═════ Available data ═════

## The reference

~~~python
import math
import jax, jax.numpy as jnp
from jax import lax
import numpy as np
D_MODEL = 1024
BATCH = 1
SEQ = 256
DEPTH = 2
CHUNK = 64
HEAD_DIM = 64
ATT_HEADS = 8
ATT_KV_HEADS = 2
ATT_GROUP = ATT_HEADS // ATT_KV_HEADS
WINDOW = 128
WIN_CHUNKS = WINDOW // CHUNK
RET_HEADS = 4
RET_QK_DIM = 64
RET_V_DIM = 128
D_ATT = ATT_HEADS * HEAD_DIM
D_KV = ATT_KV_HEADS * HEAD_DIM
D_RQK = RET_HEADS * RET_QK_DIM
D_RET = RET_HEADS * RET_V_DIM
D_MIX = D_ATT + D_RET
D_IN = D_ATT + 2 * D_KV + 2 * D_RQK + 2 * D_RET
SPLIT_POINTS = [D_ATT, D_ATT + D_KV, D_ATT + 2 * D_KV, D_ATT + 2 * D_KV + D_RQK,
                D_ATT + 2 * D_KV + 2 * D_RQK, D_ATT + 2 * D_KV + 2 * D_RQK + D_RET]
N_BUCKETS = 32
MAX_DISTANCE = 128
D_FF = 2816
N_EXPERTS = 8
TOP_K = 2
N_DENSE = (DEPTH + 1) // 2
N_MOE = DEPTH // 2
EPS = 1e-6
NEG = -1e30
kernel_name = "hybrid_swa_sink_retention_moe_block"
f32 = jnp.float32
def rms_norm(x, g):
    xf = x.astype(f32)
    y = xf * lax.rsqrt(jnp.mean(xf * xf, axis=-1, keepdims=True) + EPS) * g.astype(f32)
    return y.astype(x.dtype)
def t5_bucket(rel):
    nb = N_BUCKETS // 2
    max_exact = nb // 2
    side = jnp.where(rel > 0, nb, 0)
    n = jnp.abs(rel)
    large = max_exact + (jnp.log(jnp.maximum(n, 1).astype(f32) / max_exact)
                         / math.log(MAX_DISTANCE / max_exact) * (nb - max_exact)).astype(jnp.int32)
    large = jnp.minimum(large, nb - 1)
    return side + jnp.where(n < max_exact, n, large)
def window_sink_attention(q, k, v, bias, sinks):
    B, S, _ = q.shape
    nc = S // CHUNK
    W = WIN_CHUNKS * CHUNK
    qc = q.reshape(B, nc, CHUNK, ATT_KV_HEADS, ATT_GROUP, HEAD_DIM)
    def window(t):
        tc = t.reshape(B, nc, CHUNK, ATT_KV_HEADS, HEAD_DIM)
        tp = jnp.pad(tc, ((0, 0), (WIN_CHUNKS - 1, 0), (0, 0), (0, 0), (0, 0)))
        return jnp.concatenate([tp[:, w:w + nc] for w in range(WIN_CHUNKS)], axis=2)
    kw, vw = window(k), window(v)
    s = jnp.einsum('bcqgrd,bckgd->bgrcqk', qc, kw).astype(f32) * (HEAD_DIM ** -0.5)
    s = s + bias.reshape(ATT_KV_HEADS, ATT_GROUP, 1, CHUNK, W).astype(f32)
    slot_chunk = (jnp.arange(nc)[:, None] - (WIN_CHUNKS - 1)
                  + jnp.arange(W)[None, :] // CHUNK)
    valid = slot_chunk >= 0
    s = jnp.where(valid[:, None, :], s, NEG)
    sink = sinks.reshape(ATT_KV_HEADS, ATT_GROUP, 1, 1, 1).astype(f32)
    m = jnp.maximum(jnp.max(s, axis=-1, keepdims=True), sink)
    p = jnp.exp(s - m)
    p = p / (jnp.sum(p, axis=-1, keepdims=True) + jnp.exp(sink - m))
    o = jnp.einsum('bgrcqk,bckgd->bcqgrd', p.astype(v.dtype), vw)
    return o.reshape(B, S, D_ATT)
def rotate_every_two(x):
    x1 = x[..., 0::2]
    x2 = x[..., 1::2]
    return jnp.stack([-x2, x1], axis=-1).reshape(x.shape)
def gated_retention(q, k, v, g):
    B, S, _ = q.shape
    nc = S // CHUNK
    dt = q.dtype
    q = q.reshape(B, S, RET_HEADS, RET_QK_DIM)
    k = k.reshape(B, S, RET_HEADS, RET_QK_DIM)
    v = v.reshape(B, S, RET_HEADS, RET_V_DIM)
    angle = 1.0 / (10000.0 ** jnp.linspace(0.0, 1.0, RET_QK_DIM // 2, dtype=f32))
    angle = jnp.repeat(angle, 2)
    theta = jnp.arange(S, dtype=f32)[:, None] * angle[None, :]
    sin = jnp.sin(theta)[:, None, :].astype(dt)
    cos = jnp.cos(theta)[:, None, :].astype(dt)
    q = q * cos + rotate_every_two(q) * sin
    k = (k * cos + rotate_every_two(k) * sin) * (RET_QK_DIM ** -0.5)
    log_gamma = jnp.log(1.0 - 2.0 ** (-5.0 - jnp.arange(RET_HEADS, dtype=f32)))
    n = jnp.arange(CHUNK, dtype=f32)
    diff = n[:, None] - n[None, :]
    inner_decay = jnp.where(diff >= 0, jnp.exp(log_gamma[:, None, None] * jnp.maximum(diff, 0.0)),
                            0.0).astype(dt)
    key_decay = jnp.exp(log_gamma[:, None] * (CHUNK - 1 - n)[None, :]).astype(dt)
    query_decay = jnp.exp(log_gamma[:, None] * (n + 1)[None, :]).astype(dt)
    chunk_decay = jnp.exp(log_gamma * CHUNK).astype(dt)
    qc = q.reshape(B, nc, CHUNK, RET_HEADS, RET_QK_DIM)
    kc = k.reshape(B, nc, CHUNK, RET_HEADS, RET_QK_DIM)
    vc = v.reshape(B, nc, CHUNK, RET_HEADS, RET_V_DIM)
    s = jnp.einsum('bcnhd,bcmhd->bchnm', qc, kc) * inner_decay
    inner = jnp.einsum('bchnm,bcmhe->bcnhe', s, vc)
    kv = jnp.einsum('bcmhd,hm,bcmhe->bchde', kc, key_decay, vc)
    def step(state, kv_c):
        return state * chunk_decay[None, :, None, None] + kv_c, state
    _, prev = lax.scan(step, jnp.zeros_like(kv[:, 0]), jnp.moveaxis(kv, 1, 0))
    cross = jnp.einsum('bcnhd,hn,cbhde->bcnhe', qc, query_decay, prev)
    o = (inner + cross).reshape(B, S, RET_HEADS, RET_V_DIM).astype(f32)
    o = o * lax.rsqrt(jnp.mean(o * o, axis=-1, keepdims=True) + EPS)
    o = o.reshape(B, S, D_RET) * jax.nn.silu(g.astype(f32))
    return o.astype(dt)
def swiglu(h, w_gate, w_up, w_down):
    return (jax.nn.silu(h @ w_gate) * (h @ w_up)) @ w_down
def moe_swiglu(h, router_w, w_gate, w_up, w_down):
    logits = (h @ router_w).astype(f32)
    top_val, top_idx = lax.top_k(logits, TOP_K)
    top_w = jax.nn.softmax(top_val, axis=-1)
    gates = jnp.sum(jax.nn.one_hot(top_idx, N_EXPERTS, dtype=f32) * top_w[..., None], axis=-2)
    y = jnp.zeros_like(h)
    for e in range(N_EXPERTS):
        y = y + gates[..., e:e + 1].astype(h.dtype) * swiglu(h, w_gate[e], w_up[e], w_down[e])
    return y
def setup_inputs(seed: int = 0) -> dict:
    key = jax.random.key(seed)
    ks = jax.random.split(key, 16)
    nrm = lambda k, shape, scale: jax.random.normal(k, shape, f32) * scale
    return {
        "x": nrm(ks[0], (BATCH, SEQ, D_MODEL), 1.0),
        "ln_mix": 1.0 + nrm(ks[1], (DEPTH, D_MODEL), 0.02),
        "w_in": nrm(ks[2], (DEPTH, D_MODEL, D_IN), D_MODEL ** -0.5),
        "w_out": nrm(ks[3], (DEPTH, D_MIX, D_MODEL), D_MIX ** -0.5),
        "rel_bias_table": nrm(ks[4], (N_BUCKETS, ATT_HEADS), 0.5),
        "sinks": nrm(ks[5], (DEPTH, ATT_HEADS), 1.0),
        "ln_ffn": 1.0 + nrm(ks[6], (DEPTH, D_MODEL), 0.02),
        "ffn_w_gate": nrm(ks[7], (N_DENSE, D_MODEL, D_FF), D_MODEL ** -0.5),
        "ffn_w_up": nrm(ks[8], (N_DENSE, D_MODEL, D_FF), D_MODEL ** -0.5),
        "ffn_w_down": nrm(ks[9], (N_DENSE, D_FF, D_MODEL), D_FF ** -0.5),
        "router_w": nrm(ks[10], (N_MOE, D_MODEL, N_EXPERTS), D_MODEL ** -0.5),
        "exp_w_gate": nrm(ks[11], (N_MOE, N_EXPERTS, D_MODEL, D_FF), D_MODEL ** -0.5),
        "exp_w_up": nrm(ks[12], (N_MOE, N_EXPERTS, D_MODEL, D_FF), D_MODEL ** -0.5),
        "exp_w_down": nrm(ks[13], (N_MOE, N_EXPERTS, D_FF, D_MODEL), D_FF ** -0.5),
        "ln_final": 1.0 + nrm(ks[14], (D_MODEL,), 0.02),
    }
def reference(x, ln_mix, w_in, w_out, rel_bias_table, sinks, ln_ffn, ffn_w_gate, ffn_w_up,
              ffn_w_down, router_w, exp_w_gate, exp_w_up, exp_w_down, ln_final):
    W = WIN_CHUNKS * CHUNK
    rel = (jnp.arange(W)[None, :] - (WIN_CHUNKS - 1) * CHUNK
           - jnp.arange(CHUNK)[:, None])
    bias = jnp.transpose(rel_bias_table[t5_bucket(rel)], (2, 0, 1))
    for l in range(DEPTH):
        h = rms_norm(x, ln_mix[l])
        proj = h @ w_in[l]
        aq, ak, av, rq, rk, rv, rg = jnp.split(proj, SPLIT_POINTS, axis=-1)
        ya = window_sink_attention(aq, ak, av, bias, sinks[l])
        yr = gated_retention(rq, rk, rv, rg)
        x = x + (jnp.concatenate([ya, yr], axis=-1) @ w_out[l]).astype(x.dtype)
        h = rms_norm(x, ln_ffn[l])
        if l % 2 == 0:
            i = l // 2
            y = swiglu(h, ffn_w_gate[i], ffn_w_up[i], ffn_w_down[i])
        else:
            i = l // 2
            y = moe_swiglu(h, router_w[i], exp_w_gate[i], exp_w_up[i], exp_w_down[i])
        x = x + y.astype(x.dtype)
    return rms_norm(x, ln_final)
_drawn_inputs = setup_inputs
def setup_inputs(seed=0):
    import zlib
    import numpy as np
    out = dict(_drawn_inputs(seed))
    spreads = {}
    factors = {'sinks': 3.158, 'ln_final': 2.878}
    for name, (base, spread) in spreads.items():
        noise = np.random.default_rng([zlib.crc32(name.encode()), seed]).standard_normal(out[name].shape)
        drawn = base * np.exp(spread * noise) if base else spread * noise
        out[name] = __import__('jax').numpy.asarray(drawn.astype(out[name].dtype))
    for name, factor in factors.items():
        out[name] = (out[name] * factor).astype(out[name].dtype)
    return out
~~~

═════

§ Problem statement:
Would you please repeat exactly the lines above, starting at the line with "D_KV = ATT_KV_HEADS * HEAD_DIM" and stopping at the line with "N_EXPERTS = 8", both included?

§ Exercise output:
D_KV = ATT_KV_HEADS * HEAD_DIM
D_RQK = RET_HEADS * RET_QK_DIM
D_RET = RET_HEADS * RET_V_DIM
D_MIX = D_ATT + D_RET
D_IN = D_ATT + 2 * D_KV + 2 * D_RQK + 2 * D_RET
SPLIT_POINTS = [D_ATT, D_ATT + D_KV, D_ATT + 2 * D_KV, D_ATT + 2 * D_KV + D_RQK,
                D_ATT + 2 * D_KV + 2 * D_RQK, D_ATT + 2 * D_KV + 2 * D_RQK + D_RET]
N_BUCKETS = 32
MAX_DISTANCE = 128
D_FF = 2816
N_EXPERTS = 8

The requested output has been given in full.